** Task item **
Range to output from the entries below: the line containing "two=2), AX.XY, ALU.add)" through the line containing "# ... lines 329 to 348 stand in the diff". Set it down exactly, ends included, nothing else.

━━━━━ Provided records ━━━━━

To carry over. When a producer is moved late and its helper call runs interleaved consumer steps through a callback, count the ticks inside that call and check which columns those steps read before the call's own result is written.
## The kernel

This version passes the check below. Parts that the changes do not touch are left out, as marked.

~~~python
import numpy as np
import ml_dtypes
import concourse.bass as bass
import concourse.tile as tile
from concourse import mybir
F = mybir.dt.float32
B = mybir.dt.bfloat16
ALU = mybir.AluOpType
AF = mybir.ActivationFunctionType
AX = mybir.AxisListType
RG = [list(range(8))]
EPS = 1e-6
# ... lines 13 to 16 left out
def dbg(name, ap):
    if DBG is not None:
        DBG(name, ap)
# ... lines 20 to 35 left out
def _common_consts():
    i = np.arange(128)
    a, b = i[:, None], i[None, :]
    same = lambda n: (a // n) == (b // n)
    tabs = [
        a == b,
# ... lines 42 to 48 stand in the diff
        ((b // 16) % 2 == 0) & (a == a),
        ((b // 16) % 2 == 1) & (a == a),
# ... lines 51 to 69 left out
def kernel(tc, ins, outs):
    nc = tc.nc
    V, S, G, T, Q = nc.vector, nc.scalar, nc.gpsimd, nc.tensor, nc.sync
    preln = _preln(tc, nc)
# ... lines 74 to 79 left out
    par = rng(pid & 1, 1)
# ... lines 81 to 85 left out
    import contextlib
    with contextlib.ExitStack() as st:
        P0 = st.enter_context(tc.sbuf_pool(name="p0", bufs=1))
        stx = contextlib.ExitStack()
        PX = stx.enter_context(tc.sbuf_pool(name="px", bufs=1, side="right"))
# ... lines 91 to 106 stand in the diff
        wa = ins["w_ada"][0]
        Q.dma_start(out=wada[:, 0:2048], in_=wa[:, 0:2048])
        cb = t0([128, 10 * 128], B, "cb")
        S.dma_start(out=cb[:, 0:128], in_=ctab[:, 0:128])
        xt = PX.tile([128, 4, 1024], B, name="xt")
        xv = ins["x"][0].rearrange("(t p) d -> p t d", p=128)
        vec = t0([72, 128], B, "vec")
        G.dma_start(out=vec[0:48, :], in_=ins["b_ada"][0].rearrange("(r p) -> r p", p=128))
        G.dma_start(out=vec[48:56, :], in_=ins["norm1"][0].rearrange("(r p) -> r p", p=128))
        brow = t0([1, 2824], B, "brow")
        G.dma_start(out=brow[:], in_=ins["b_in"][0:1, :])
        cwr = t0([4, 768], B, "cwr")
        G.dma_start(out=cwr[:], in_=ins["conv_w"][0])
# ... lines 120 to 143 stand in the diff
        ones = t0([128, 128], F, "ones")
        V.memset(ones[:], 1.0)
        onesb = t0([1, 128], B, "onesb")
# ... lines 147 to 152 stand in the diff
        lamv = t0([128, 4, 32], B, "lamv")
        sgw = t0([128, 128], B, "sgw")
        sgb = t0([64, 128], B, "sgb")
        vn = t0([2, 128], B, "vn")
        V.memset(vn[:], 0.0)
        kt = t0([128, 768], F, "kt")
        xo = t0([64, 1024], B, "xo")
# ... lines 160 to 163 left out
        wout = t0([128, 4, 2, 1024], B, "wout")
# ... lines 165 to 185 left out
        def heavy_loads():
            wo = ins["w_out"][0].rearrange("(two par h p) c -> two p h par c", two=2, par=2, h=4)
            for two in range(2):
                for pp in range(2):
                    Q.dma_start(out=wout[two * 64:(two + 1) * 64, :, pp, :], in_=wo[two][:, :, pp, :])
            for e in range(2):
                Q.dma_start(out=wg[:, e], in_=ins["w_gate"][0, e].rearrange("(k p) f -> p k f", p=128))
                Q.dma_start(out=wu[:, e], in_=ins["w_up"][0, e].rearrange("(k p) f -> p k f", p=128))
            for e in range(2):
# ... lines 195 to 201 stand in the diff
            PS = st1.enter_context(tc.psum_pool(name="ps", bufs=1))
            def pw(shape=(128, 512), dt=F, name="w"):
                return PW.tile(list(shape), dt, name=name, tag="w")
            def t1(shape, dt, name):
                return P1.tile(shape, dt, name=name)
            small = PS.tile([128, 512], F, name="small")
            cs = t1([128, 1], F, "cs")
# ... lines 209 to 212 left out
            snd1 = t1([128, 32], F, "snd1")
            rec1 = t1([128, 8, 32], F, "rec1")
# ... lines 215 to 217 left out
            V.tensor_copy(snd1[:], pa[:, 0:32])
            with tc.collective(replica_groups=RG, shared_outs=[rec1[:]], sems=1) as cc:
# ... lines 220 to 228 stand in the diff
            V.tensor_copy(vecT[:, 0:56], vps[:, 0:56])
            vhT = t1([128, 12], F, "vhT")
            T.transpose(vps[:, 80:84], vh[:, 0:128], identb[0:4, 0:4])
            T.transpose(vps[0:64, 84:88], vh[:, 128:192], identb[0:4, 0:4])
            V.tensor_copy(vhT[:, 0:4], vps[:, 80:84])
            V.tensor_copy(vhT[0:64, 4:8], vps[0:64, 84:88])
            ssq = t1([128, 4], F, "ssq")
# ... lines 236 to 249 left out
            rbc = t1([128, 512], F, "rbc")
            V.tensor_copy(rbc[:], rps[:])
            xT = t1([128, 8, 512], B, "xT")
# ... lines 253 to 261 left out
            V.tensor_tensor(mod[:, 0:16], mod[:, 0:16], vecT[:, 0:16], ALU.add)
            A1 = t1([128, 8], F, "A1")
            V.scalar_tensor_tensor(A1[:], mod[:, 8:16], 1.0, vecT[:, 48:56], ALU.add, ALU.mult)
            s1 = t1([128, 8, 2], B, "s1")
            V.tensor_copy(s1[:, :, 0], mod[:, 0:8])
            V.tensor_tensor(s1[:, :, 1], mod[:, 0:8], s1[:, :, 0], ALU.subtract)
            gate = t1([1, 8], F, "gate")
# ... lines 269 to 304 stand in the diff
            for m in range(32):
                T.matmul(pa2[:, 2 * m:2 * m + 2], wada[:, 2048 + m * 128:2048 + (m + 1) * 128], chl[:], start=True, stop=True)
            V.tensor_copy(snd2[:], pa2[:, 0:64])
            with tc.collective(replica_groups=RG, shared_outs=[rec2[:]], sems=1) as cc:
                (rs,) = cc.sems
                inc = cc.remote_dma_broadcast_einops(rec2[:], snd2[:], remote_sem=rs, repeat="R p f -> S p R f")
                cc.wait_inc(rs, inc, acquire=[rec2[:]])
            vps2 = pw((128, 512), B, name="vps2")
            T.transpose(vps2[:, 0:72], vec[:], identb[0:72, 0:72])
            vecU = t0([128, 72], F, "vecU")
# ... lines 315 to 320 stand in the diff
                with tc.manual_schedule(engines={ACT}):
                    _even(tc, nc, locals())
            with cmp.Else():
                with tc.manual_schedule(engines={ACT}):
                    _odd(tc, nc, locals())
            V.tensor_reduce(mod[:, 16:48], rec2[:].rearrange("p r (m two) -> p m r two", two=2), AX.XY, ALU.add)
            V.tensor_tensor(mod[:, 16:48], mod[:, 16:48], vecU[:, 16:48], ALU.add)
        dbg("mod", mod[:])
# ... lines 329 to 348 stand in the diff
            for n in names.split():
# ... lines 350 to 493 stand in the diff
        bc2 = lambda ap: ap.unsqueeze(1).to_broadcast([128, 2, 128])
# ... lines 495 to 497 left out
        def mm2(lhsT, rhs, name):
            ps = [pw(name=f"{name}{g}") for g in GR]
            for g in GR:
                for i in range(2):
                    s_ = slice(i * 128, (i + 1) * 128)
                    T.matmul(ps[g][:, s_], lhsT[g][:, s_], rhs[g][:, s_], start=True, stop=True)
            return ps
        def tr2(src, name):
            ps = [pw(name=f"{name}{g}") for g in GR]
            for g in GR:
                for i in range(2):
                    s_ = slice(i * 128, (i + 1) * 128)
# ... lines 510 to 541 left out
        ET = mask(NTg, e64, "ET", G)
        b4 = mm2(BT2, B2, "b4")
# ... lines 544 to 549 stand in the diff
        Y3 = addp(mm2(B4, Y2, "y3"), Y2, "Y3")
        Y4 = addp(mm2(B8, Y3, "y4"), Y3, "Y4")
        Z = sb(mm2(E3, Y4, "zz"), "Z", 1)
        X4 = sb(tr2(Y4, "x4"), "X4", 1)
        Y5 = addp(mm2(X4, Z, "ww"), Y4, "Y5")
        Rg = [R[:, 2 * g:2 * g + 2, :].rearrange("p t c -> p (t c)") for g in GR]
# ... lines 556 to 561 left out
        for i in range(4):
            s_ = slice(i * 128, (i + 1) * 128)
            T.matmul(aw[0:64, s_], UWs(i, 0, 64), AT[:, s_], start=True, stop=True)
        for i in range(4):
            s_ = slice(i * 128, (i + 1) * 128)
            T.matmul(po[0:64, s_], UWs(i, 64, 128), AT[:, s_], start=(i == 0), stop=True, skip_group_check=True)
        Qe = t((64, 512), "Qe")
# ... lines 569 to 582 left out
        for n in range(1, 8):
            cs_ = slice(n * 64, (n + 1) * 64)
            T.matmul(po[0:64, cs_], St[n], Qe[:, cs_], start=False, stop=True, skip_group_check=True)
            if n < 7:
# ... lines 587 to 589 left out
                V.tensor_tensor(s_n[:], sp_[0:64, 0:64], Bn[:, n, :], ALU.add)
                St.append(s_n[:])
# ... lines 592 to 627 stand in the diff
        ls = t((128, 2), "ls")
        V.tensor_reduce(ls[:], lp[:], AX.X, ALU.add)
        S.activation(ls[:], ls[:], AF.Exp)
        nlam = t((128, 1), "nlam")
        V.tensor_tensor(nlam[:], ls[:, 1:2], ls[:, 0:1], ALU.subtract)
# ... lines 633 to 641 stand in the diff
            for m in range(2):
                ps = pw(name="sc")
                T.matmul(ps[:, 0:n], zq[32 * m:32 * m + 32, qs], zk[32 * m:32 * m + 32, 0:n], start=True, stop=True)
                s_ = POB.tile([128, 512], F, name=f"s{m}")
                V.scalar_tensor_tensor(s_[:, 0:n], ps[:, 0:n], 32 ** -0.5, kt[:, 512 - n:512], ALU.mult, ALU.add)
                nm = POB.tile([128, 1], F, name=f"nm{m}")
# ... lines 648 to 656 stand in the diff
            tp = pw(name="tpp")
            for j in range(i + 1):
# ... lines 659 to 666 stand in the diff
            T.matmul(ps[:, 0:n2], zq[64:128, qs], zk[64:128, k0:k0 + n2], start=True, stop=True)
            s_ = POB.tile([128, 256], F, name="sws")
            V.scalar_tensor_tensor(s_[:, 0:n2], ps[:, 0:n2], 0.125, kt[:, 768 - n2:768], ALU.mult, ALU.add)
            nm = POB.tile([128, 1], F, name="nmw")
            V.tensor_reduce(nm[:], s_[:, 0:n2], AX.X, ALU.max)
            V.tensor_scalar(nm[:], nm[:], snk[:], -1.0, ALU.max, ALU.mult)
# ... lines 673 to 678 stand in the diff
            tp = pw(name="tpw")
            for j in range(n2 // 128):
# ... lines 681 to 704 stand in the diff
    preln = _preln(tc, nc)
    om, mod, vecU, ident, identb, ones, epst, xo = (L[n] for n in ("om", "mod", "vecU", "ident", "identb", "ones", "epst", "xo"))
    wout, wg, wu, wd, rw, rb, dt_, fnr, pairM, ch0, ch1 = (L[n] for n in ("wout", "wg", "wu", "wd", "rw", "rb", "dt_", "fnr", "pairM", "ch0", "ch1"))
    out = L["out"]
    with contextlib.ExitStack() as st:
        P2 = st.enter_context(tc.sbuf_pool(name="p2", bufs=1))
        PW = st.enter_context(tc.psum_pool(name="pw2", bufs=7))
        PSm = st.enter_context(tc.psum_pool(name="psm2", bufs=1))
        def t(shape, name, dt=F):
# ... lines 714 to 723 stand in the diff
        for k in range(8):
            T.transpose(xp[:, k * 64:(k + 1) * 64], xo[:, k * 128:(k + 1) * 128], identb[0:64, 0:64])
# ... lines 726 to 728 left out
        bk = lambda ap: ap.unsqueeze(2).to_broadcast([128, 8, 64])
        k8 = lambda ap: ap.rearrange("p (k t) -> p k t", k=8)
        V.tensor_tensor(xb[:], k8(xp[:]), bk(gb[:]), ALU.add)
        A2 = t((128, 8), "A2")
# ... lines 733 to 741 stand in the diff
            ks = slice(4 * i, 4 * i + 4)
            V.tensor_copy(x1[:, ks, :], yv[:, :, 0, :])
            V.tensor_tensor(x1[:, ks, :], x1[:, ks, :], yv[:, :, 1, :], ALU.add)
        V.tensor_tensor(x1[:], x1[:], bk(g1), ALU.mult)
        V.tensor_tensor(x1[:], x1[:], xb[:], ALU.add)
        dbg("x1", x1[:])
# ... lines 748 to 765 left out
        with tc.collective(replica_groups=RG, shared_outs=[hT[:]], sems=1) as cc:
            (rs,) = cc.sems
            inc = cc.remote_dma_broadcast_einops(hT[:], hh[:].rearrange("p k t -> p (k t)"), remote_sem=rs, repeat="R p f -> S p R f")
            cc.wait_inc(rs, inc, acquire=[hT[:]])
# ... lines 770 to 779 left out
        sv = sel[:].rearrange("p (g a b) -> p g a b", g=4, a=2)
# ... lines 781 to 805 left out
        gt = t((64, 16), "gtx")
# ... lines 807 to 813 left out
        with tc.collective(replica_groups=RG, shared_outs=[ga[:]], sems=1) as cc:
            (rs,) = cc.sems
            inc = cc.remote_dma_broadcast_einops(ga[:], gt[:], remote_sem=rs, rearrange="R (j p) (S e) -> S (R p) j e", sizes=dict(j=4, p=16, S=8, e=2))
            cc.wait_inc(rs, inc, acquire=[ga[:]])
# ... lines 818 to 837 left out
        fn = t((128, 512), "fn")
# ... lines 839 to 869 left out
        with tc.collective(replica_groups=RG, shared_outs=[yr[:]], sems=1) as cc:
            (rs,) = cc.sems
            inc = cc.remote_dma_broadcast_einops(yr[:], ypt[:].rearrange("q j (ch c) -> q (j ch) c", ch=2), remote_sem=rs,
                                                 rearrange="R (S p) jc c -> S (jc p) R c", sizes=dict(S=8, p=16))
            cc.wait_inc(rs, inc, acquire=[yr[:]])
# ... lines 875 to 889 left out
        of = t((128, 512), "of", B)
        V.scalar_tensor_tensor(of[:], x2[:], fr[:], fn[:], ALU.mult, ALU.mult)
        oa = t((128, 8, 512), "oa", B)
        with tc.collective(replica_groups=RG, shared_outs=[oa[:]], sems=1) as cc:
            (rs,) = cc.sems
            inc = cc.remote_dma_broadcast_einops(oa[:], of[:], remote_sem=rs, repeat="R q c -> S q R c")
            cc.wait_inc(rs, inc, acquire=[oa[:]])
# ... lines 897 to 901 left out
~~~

━━━━━

** The completed task **
            V.tensor_reduce(mod[:, 16:48], rec2[:].rearrange("p r (m two) -> p m r two", two=2), AX.XY, ALU.add)
            V.tensor_tensor(mod[:, 16:48], mod[:, 16:48], vecU[:, 16:48], ALU.add)
        dbg("mod", mod[:])
# ... lines 329 to 348 stand in the diff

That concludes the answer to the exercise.